*** RECORDS SHOWN ***

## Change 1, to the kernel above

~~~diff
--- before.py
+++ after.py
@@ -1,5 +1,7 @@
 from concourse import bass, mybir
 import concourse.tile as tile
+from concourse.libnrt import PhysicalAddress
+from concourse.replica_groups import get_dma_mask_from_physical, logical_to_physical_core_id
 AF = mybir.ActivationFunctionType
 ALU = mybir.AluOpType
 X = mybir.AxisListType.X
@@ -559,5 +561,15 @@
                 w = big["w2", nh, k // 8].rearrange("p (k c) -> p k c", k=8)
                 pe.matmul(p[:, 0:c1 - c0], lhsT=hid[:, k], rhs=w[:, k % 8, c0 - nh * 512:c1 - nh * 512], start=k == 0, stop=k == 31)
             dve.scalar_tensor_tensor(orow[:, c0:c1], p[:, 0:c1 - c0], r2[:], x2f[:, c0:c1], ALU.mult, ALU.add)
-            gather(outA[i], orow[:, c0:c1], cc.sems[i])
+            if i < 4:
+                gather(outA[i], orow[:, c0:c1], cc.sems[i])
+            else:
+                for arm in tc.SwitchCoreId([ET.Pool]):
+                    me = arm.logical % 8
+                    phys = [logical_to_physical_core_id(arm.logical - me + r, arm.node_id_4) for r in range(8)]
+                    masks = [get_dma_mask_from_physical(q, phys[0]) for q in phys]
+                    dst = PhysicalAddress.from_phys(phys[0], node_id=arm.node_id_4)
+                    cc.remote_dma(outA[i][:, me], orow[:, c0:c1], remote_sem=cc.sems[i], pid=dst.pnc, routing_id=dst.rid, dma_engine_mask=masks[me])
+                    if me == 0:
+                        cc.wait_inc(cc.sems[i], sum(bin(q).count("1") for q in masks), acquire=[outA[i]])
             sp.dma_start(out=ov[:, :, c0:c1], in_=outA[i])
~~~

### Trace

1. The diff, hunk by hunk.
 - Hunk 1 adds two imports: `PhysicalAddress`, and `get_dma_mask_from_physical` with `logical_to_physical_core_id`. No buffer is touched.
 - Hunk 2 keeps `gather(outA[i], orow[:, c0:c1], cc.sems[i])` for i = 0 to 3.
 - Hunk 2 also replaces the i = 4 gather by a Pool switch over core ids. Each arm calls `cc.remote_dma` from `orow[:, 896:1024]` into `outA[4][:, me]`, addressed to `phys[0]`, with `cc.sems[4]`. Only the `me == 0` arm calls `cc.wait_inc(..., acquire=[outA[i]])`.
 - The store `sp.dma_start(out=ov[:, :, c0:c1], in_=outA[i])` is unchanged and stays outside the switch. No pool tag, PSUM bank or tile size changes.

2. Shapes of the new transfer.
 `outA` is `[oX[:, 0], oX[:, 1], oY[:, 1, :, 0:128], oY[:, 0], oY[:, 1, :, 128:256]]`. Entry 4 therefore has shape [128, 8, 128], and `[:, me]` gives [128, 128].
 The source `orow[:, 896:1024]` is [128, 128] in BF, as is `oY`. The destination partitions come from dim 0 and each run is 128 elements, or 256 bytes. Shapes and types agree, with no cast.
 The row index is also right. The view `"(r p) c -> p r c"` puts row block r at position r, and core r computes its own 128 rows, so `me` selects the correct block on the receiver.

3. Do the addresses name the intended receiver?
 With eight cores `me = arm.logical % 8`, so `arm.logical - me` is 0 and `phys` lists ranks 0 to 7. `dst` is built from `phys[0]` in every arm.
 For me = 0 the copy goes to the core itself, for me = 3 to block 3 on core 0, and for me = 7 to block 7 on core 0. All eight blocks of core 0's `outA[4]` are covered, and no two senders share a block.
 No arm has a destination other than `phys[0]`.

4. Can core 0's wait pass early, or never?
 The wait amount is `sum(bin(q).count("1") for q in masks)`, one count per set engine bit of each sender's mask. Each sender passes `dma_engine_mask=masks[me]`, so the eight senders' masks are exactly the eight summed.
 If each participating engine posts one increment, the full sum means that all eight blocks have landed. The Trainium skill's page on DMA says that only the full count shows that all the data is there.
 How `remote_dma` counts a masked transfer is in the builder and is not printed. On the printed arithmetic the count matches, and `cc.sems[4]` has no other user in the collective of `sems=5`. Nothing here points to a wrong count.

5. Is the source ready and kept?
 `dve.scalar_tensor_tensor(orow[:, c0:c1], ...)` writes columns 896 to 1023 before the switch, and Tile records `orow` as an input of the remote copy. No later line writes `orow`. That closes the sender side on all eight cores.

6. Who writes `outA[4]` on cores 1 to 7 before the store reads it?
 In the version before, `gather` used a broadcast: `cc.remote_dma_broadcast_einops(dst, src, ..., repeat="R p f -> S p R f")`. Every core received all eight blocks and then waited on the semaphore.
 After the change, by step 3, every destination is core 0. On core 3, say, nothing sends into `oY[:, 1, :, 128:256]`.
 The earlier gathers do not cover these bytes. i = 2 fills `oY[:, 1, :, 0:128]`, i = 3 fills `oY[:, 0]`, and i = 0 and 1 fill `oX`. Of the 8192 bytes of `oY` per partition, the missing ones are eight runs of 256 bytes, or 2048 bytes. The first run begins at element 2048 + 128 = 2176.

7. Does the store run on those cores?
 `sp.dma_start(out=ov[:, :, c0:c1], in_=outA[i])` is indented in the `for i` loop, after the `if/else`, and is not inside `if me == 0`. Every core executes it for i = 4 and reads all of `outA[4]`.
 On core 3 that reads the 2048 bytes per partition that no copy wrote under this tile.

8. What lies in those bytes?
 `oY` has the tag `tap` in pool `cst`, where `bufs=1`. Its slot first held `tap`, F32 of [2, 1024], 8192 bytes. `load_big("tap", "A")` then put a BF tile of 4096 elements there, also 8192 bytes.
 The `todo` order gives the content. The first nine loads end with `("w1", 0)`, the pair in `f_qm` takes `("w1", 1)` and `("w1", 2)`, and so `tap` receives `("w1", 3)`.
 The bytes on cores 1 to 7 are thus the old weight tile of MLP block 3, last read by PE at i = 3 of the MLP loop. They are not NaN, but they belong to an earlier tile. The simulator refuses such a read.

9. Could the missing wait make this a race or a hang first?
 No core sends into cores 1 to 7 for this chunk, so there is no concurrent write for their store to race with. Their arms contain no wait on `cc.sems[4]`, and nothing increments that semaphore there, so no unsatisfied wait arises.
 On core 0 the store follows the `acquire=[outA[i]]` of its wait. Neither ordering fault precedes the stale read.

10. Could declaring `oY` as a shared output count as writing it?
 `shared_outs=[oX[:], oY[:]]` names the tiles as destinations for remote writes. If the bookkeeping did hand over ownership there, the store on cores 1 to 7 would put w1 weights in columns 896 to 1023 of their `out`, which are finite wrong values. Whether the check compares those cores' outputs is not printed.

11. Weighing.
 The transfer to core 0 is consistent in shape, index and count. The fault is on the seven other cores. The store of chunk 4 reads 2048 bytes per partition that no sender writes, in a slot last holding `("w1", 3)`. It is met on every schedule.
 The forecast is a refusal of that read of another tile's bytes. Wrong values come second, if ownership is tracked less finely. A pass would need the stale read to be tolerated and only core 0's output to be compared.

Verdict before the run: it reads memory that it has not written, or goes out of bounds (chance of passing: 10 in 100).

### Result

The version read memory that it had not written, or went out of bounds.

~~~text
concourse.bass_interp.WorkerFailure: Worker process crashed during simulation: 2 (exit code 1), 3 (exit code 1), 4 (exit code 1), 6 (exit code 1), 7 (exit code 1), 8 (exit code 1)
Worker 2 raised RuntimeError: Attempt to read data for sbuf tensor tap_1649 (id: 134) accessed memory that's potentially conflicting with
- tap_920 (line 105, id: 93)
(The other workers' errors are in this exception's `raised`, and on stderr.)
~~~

***

* **TASK OBJECTIVE**:
Work out how many lines of the records contain the word "senders", and give only that number.

* **OUTPUT FOR THIS TASK**:
2